Task objective = When you output the entries, begin with the first line and end with the line containing "first[2 * n + j]", keeping each line exactly as it is.

---------- Source material

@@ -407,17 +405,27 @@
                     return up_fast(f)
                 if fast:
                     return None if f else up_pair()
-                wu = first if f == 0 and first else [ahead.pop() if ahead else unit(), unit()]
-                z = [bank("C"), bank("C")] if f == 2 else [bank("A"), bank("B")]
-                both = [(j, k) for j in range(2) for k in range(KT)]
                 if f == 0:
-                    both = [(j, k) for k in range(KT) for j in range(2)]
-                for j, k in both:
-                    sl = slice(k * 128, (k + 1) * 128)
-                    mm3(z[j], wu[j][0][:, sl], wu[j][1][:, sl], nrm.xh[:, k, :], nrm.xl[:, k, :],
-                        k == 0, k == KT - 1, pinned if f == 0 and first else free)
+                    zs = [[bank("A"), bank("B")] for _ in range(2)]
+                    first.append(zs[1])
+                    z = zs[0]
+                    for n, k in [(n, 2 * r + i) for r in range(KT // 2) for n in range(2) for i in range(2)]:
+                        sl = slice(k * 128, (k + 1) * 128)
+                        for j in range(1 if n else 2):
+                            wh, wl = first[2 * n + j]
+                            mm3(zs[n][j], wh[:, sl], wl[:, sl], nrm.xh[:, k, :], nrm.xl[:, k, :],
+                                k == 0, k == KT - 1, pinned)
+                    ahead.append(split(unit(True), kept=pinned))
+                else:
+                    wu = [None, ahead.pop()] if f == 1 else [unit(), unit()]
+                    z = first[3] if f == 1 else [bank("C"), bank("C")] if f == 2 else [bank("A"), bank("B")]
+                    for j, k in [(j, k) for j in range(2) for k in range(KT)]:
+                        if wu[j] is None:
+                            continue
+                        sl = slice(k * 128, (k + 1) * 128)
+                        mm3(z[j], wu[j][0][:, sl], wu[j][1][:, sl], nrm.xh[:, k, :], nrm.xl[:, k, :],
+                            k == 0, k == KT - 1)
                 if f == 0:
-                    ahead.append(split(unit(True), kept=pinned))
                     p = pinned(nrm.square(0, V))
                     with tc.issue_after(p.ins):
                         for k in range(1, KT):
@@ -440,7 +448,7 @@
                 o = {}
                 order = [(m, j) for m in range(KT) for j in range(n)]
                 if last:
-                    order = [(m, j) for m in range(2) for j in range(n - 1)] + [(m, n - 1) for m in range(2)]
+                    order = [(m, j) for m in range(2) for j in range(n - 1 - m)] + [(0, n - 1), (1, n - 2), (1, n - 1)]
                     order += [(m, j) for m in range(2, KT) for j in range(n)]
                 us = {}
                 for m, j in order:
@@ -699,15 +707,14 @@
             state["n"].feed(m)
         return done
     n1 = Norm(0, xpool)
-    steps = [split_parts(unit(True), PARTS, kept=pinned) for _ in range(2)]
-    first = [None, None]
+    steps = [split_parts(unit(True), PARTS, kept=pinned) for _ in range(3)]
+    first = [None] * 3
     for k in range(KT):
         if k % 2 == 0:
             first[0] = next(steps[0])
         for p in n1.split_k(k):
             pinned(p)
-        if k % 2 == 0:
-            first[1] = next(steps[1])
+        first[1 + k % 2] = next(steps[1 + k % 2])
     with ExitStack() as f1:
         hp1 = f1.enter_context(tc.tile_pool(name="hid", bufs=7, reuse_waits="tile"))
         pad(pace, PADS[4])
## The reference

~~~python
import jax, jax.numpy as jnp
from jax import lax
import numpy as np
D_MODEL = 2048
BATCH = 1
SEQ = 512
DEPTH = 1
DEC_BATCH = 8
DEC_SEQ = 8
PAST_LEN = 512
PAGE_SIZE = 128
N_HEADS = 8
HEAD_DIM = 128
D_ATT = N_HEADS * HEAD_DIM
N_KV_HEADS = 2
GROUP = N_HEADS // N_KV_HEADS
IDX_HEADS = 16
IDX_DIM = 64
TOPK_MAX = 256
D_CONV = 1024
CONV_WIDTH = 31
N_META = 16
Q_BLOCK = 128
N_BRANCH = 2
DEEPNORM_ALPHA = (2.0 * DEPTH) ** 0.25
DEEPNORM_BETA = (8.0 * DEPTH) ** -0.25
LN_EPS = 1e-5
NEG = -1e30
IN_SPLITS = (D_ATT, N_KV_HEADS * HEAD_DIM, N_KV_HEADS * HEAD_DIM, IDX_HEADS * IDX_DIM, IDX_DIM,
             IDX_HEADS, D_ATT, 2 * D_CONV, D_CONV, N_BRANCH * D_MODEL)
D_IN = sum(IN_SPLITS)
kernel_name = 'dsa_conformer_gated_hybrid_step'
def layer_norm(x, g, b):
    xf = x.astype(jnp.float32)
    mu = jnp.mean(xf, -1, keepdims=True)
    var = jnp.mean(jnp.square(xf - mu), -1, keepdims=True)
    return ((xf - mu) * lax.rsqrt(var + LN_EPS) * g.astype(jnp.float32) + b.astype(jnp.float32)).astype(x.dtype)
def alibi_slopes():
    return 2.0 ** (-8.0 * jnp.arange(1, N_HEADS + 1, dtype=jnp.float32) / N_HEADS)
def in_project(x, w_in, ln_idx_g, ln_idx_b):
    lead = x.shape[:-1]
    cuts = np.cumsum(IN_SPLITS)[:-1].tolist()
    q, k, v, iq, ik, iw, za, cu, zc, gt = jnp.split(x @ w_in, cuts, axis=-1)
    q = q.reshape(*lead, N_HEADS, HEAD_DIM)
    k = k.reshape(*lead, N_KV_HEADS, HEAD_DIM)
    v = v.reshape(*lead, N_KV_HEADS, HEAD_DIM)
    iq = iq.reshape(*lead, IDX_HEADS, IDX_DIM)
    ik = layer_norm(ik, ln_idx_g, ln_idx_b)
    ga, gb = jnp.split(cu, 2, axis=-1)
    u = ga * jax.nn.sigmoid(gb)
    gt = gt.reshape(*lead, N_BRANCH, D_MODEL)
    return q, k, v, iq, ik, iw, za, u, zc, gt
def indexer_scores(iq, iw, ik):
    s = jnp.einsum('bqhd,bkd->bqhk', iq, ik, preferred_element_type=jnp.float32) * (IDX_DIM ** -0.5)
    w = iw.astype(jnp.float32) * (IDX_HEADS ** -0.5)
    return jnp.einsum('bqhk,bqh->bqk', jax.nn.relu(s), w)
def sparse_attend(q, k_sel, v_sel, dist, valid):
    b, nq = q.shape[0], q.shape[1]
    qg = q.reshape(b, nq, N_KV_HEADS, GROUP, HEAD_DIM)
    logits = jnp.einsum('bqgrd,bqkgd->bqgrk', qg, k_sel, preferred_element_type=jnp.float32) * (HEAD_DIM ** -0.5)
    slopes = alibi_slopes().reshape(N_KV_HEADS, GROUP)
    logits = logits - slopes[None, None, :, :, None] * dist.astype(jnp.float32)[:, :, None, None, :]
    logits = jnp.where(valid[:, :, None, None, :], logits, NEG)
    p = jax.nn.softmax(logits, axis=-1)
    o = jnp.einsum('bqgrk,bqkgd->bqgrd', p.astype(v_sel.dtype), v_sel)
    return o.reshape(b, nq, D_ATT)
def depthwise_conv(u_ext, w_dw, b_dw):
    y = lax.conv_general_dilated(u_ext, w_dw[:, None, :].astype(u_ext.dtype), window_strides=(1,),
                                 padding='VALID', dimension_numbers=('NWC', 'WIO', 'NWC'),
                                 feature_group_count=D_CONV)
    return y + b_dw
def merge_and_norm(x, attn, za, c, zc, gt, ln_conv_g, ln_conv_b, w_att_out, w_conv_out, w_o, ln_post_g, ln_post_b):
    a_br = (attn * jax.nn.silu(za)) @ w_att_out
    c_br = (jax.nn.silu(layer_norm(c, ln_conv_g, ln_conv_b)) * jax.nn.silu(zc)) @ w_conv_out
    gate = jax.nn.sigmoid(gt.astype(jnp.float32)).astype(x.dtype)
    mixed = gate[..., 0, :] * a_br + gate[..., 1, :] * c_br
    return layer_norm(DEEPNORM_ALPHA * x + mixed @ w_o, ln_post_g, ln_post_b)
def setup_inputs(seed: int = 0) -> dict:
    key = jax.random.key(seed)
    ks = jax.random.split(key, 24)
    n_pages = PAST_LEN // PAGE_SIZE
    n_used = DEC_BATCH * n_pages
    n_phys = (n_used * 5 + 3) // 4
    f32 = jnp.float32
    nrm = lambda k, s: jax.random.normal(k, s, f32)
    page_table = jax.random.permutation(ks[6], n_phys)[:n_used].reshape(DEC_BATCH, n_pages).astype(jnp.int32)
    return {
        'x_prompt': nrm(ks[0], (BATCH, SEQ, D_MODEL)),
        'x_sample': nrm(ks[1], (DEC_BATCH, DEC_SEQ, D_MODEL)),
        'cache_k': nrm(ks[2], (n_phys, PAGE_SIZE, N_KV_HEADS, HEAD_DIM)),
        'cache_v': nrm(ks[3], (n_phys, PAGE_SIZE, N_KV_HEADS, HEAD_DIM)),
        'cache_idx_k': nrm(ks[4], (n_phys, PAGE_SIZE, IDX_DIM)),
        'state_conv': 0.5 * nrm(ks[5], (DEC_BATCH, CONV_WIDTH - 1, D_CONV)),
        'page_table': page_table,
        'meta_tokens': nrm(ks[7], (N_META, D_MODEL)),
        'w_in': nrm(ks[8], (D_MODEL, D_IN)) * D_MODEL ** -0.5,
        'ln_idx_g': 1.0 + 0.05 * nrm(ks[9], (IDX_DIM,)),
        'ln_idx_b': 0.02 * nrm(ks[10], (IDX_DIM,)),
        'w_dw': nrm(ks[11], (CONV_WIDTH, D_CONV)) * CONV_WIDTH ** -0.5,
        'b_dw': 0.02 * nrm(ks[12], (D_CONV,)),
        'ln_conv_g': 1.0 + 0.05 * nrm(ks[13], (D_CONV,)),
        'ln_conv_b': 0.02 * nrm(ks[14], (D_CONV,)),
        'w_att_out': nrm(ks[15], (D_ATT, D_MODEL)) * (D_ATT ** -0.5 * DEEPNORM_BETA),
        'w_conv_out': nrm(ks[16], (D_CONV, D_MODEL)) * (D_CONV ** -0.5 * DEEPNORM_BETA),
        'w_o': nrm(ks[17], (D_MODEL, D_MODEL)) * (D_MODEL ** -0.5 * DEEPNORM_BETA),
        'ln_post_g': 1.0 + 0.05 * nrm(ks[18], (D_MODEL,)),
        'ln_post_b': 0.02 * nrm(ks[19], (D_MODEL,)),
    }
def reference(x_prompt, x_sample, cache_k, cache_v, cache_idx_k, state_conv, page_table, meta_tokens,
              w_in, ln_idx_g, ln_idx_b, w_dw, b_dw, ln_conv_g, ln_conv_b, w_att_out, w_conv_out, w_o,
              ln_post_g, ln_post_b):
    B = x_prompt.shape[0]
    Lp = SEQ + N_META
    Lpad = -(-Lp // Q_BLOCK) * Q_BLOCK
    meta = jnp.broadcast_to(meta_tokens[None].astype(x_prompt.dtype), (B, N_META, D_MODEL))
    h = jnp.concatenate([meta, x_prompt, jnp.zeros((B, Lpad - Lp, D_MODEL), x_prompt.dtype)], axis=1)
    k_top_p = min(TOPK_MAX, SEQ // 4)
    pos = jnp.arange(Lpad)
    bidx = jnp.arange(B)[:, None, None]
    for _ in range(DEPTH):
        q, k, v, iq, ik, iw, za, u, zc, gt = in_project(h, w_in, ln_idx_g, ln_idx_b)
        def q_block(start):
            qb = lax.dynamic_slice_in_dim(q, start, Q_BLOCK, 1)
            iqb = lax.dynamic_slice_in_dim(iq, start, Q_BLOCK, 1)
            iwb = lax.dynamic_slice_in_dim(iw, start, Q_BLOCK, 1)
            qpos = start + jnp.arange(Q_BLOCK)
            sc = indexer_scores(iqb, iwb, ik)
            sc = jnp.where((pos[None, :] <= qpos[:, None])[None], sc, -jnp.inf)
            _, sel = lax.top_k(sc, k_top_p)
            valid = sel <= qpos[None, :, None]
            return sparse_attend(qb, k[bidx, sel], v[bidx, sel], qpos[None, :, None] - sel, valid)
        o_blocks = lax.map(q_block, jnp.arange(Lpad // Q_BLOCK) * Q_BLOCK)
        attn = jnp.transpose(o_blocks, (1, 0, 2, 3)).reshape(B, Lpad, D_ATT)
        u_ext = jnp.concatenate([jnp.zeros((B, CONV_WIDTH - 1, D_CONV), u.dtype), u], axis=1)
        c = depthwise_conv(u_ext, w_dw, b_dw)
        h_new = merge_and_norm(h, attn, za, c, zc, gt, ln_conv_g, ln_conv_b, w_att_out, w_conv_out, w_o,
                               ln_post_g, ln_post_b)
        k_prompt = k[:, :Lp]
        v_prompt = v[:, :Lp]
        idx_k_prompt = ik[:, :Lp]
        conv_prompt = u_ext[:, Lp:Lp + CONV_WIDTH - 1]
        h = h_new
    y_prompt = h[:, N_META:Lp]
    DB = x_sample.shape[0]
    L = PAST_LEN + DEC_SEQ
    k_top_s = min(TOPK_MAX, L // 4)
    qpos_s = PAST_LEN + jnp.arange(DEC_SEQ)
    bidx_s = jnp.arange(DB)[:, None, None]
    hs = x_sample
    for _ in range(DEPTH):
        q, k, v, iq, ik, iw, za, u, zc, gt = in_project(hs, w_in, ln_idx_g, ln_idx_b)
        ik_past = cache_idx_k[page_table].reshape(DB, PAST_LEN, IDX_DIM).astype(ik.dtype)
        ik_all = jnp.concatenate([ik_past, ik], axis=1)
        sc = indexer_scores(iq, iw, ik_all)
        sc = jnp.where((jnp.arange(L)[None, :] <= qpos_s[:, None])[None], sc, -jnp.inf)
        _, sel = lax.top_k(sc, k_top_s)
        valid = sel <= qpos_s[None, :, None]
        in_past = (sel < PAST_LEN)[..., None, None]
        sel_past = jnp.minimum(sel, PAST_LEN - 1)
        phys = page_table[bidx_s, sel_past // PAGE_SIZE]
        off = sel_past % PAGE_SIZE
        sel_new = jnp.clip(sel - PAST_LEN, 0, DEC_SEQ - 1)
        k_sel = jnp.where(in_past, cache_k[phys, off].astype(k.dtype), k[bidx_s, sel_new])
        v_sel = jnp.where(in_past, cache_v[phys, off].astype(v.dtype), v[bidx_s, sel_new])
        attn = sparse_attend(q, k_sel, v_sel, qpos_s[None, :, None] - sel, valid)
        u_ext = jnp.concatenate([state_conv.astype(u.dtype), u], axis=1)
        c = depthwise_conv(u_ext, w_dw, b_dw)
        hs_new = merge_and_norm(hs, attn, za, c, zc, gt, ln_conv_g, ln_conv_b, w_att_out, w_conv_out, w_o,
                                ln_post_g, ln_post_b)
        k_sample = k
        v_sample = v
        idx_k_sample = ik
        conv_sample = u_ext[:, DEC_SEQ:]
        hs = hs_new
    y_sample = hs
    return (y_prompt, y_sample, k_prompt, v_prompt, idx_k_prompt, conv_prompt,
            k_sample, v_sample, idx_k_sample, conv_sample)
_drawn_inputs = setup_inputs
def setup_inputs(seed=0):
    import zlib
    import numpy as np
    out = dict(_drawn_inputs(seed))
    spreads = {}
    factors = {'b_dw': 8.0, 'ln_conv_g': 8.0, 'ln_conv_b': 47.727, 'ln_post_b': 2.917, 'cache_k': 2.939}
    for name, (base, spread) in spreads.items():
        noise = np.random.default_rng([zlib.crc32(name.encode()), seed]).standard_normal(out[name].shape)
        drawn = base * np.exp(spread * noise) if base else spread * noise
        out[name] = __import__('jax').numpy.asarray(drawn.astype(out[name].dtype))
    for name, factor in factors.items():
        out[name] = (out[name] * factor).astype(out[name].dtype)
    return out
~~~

--------------------

Response below =
@@ -407,17 +405,27 @@
                     return up_fast(f)
                 if fast:
                     return None if f else up_pair()
-                wu = first if f == 0 and first else [ahead.pop() if ahead else unit(), unit()]
-                z = [bank("C"), bank("C")] if f == 2 else [bank("A"), bank("B")]
-                both = [(j, k) for j in range(2) for k in range(KT)]
                 if f == 0:
-                    both = [(j, k) for k in range(KT) for j in range(2)]
-                for j, k in both:
-                    sl = slice(k * 128, (k + 1) * 128)
-                    mm3(z[j], wu[j][0][:, sl], wu[j][1][:, sl], nrm.xh[:, k, :], nrm.xl[:, k, :],
-                        k == 0, k == KT - 1, pinned if f == 0 and first else free)
+                    zs = [[bank("A"), bank("B")] for _ in range(2)]
+                    first.append(zs[1])
+                    z = zs[0]
+                    for n, k in [(n, 2 * r + i) for r in range(KT // 2) for n in range(2) for i in range(2)]:
+                        sl = slice(k * 128, (k + 1) * 128)
+                        for j in range(1 if n else 2):
+                            wh, wl = first[2 * n + j]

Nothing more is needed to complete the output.